--- Task prompt ---
Your task is to count the lines of the records that contain "space". Answer with the number and nothing else.

--- Material supplied ---
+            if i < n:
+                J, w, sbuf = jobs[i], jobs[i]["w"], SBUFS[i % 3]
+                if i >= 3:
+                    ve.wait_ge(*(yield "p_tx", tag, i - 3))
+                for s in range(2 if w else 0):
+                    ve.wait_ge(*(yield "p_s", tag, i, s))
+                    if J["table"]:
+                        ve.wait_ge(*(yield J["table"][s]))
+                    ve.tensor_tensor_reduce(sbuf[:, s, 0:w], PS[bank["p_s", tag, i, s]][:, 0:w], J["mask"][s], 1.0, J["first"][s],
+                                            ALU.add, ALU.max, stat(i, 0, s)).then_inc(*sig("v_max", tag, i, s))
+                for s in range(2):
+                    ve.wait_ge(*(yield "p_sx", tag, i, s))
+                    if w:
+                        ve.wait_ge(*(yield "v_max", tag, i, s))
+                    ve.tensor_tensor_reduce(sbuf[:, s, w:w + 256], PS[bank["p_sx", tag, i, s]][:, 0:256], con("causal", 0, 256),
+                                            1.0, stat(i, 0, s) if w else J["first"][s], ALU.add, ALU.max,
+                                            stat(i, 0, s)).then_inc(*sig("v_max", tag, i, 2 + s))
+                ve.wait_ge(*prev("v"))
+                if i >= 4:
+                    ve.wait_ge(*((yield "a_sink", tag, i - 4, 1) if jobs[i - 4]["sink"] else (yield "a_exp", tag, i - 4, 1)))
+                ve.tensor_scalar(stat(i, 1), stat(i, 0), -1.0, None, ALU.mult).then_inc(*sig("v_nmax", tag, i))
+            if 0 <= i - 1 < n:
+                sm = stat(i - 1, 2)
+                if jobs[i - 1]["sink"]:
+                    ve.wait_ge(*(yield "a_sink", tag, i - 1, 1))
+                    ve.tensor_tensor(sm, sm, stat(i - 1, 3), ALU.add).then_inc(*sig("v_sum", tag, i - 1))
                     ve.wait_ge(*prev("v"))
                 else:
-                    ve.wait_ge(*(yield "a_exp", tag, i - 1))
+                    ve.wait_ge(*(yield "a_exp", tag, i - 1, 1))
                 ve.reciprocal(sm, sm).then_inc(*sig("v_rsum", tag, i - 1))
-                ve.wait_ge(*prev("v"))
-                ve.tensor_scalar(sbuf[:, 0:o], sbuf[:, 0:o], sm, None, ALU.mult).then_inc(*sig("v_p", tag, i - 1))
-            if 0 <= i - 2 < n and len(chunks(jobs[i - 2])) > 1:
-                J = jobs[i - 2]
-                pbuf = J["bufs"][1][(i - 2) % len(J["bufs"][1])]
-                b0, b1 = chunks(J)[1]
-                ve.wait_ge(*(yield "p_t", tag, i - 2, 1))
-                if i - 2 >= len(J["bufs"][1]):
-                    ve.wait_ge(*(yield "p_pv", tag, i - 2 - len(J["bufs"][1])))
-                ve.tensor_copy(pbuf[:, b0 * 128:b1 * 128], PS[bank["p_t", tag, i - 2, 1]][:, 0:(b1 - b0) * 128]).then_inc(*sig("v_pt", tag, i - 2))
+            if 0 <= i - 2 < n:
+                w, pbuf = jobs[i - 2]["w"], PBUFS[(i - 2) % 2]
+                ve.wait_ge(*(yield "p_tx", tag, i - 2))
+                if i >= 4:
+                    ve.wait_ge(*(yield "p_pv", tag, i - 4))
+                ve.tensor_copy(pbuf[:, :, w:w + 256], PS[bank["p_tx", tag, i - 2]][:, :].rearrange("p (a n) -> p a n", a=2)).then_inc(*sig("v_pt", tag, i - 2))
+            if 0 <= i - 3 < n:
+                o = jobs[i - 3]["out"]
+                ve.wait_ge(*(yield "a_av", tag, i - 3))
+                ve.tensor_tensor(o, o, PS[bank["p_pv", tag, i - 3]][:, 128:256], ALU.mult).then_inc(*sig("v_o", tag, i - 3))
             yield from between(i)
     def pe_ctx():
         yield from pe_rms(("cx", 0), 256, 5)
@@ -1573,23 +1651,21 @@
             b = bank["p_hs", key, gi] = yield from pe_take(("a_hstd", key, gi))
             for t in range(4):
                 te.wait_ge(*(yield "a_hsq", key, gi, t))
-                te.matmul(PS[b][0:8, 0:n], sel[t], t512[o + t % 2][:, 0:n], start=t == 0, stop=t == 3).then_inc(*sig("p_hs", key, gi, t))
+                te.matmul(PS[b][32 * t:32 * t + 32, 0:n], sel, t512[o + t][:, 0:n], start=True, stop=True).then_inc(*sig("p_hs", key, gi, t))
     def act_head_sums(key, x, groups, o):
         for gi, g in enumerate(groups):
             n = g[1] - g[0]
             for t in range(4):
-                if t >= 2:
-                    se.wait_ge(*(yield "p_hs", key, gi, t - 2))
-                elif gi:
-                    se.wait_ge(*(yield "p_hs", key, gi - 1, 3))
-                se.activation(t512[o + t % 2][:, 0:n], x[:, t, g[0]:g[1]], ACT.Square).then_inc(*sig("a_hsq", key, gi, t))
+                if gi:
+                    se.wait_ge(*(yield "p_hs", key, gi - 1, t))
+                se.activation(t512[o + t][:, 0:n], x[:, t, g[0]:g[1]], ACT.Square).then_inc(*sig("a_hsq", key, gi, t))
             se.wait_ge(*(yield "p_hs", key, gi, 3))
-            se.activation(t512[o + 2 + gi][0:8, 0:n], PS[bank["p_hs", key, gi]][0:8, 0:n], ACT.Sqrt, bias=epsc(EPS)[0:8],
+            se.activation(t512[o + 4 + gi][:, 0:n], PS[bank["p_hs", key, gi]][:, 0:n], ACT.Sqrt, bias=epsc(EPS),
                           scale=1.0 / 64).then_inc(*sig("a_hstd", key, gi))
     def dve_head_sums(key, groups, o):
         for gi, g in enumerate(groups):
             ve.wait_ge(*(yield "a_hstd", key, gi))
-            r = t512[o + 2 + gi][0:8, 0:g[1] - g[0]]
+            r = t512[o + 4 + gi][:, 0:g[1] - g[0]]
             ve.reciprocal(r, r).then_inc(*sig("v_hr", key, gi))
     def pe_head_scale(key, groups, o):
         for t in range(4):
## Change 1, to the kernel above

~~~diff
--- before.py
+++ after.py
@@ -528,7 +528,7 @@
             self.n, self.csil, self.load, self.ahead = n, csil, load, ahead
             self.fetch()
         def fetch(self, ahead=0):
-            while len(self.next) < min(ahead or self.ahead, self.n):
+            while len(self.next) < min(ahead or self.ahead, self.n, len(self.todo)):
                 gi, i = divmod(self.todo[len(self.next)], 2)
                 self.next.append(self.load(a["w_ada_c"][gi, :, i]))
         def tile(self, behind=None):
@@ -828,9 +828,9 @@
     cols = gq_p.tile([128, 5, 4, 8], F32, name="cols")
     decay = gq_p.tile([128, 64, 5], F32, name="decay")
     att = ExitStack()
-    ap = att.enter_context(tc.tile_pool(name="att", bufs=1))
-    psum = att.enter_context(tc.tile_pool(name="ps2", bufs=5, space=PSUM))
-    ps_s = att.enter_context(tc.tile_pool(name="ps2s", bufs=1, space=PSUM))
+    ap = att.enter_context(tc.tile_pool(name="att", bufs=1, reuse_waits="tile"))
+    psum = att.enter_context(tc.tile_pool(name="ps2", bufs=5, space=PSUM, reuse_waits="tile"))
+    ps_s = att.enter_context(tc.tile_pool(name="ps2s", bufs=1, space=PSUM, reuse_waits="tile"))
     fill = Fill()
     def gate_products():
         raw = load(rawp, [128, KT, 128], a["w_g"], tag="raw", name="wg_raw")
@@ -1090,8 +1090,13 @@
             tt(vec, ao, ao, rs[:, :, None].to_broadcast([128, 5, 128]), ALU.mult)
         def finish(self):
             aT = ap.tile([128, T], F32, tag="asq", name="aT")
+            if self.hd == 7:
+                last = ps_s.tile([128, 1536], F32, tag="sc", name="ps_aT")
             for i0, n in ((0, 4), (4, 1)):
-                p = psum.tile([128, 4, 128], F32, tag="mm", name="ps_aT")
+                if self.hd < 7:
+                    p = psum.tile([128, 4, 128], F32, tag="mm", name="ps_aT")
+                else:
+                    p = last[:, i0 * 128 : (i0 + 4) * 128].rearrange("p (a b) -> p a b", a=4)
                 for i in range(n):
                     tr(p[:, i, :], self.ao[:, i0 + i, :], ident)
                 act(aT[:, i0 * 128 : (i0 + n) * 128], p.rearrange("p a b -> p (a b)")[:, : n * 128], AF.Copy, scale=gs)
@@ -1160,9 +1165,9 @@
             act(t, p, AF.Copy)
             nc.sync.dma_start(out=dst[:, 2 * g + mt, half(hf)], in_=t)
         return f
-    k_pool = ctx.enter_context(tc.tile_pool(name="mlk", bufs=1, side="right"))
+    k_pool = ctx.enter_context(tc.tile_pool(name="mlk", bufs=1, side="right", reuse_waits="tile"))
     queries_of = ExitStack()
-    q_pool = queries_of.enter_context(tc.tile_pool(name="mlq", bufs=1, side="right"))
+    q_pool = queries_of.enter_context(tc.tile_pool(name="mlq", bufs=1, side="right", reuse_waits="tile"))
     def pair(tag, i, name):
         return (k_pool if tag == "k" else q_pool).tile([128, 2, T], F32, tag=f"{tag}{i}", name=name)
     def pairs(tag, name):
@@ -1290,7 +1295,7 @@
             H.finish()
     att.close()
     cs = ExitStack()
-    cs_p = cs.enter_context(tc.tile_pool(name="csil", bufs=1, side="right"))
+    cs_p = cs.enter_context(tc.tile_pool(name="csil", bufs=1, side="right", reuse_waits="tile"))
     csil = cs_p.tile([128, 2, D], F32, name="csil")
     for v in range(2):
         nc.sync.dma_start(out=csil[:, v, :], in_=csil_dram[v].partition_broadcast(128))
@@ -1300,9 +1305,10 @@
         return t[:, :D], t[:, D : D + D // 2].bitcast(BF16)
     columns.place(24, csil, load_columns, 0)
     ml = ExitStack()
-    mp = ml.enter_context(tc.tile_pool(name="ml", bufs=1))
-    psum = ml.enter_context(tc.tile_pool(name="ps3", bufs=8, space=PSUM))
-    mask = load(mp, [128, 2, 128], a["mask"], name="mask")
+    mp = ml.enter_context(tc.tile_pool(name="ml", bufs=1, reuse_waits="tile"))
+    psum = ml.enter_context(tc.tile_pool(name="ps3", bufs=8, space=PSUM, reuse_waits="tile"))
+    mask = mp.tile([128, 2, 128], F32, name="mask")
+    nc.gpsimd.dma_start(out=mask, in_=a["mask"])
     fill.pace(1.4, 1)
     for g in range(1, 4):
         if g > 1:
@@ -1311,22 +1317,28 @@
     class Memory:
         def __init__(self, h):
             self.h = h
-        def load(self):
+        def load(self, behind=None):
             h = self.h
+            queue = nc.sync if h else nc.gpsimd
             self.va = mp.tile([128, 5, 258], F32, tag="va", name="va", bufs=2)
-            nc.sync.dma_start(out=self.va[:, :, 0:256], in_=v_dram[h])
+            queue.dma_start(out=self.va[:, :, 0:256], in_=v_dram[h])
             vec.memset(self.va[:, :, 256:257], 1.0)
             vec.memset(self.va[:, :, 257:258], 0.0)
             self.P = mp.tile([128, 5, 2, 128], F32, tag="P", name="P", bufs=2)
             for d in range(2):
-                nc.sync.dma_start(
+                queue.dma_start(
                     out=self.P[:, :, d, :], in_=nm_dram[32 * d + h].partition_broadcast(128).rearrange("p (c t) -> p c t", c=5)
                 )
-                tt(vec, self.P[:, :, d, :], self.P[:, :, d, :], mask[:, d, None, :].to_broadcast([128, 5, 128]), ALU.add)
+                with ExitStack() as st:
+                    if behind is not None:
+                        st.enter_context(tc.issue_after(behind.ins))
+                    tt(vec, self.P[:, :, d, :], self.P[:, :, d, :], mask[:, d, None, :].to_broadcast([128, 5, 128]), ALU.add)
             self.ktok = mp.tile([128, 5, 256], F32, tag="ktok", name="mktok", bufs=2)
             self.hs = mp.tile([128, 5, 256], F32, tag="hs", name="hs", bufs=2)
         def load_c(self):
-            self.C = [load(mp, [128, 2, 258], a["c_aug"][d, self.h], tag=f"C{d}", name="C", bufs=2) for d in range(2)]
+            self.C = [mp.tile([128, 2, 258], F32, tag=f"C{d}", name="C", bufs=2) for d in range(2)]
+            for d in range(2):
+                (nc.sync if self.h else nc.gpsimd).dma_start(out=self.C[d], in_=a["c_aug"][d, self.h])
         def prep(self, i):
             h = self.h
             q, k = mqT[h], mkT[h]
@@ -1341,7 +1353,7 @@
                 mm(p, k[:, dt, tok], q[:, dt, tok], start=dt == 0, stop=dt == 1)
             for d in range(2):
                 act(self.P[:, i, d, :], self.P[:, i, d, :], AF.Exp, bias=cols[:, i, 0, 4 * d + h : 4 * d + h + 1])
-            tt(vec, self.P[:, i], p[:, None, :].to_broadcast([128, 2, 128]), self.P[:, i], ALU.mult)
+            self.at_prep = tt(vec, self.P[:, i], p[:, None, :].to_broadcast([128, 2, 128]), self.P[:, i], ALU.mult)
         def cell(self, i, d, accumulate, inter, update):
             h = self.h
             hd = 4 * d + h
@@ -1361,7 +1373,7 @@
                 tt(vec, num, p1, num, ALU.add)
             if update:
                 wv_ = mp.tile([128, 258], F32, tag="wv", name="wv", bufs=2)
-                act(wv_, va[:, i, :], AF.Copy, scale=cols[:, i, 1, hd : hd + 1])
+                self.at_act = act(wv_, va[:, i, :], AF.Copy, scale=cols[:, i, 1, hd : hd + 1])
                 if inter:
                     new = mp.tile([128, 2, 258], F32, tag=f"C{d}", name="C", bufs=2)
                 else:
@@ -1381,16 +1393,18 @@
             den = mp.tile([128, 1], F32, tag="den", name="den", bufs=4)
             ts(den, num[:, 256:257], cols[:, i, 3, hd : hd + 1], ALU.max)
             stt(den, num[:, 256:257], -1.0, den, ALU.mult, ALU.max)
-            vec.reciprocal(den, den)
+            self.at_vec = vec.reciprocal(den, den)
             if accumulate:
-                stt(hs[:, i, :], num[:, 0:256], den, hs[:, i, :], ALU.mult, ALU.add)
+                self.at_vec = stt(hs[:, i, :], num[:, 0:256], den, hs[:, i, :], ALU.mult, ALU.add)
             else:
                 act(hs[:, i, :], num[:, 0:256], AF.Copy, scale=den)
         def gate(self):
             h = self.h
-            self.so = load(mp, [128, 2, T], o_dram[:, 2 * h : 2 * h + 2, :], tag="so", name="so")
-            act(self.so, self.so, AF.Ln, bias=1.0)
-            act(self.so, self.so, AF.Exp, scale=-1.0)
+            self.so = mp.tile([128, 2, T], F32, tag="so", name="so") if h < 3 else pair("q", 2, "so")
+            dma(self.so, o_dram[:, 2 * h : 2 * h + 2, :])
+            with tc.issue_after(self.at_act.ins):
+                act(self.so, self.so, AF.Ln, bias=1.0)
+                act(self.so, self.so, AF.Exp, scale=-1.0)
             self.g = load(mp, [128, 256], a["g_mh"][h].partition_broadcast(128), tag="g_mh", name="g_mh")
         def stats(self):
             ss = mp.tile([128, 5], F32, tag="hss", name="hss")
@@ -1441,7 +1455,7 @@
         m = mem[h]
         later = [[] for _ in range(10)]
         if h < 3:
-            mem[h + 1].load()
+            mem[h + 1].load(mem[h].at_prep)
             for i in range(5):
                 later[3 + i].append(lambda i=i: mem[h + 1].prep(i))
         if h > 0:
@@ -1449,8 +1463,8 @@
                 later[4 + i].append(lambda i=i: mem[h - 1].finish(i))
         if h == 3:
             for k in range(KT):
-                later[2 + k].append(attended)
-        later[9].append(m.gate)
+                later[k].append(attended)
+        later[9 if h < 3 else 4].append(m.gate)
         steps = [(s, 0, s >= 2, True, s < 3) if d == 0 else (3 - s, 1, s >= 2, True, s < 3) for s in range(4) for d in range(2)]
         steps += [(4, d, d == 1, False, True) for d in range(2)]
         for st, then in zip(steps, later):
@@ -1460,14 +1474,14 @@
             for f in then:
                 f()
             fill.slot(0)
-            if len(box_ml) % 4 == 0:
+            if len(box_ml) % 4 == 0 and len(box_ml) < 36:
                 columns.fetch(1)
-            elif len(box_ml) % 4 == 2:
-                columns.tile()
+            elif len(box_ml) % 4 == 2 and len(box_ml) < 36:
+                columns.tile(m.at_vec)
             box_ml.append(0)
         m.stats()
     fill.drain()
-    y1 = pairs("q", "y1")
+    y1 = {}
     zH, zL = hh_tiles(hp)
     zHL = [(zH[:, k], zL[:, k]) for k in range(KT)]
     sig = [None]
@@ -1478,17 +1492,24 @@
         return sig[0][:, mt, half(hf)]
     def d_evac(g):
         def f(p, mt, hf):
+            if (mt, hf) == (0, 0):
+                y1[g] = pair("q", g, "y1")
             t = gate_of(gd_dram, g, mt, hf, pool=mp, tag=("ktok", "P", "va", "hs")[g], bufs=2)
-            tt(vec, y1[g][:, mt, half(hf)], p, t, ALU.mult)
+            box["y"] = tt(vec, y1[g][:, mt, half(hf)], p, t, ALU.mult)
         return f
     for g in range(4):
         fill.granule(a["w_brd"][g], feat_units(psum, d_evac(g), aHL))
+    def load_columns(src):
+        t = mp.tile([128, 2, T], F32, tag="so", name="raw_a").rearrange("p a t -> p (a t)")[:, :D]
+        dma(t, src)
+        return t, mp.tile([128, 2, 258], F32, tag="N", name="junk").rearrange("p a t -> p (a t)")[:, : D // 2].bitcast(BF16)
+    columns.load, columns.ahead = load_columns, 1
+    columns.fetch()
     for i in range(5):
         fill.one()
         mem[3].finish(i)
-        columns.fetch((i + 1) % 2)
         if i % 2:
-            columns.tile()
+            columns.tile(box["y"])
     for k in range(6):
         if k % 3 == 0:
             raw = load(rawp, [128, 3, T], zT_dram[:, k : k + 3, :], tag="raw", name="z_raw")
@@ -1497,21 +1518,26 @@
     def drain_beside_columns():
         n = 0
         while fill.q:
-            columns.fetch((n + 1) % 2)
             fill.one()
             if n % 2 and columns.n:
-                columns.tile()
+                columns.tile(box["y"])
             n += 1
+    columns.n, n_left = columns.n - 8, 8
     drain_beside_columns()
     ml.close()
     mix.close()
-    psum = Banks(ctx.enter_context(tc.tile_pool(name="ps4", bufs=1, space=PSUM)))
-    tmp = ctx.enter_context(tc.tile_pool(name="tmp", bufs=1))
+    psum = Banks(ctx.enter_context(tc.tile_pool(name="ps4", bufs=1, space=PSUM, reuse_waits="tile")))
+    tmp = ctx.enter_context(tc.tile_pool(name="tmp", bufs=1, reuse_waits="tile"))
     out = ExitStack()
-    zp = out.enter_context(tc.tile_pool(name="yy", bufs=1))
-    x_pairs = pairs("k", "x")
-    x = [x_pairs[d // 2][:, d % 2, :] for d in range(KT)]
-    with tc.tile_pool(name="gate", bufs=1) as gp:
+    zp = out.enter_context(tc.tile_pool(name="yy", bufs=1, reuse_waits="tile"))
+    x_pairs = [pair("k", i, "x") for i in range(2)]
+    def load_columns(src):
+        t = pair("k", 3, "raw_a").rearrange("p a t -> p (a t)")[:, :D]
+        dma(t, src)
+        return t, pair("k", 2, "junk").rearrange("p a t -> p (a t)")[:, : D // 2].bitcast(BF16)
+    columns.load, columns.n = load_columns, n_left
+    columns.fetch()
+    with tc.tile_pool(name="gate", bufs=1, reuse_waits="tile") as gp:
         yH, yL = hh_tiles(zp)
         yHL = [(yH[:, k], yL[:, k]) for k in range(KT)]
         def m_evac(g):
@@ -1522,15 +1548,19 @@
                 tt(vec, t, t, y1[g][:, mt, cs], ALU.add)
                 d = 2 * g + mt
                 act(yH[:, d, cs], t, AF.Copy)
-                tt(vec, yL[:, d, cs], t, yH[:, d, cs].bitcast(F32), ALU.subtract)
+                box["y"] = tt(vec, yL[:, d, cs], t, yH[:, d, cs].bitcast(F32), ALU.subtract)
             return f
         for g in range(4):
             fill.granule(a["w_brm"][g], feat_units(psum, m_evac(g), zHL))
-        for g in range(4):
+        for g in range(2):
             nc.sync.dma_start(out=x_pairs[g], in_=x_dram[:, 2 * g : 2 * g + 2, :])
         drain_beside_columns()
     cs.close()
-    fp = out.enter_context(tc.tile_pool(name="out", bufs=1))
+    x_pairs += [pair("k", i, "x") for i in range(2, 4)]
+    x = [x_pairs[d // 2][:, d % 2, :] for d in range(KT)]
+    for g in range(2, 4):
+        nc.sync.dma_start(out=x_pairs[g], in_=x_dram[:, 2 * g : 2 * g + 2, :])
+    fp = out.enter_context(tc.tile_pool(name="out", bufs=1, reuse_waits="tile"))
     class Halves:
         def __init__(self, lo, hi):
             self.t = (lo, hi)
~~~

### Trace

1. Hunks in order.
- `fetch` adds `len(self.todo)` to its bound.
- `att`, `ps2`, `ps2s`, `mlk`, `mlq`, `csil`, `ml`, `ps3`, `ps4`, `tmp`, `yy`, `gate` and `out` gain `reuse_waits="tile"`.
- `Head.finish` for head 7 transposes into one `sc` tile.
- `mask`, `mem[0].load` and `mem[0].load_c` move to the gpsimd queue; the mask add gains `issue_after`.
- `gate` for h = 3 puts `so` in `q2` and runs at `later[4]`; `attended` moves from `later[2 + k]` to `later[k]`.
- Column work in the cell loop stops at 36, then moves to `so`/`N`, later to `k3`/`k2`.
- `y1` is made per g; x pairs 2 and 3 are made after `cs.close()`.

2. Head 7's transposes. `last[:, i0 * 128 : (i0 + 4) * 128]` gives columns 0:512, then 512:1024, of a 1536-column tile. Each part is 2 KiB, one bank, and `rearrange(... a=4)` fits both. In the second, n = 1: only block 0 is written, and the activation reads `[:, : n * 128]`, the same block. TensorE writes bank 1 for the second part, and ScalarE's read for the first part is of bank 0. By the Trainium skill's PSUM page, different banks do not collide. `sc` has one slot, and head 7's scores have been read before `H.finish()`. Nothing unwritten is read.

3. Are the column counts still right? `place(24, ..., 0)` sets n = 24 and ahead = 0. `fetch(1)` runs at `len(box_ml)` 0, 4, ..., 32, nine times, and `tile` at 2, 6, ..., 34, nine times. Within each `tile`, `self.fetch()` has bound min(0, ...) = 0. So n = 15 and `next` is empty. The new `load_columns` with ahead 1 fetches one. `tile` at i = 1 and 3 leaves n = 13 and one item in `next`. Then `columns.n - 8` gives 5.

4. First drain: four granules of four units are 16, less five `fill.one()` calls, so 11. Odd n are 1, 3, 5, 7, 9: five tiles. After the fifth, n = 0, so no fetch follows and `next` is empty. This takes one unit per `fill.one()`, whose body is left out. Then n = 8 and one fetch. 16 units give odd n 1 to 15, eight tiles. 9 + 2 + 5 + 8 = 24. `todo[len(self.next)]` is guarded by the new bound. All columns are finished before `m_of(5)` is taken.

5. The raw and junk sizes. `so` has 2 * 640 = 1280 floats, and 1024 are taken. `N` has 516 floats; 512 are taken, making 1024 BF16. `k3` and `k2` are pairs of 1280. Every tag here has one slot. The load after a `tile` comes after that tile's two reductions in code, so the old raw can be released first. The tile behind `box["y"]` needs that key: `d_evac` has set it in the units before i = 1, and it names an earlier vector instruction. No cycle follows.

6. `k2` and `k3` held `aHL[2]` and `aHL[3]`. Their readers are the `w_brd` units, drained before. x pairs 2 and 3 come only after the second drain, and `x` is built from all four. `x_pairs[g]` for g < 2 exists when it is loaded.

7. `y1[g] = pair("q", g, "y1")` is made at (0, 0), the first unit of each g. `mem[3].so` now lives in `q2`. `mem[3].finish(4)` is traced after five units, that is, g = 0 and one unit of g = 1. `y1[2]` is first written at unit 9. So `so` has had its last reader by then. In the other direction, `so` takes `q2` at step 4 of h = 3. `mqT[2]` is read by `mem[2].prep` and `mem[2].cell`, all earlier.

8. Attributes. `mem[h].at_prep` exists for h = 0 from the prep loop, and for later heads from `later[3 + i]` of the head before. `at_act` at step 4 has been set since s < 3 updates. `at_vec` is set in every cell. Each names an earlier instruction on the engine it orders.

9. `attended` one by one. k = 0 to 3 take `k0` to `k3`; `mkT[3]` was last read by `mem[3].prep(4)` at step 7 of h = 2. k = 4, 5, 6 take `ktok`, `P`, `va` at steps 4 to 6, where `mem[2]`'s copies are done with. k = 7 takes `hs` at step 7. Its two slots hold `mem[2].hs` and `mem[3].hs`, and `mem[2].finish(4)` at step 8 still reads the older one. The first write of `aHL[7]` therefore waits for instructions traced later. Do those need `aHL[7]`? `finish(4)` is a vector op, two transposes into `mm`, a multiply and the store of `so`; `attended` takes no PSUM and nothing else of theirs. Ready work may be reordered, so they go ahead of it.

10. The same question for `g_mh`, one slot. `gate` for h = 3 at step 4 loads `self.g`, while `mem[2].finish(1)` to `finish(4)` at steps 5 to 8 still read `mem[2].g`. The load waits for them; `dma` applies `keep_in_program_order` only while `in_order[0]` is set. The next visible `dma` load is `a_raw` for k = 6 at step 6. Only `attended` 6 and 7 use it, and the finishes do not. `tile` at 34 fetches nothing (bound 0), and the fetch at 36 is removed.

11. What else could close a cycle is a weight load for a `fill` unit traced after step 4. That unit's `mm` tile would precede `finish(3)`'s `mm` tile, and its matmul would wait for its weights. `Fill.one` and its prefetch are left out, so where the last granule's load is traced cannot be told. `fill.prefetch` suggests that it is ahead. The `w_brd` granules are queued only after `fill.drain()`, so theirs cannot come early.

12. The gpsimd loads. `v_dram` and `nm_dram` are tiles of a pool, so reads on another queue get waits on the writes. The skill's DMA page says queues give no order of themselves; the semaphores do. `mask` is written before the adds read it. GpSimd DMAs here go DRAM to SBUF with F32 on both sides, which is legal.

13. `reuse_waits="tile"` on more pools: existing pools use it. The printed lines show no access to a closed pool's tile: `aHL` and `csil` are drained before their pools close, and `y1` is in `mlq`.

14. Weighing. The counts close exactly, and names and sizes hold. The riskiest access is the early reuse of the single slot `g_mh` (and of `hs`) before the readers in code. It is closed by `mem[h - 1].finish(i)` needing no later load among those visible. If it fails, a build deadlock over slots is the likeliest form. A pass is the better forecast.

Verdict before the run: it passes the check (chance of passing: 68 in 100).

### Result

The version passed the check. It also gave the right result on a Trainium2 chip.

--- Expected answer ---
8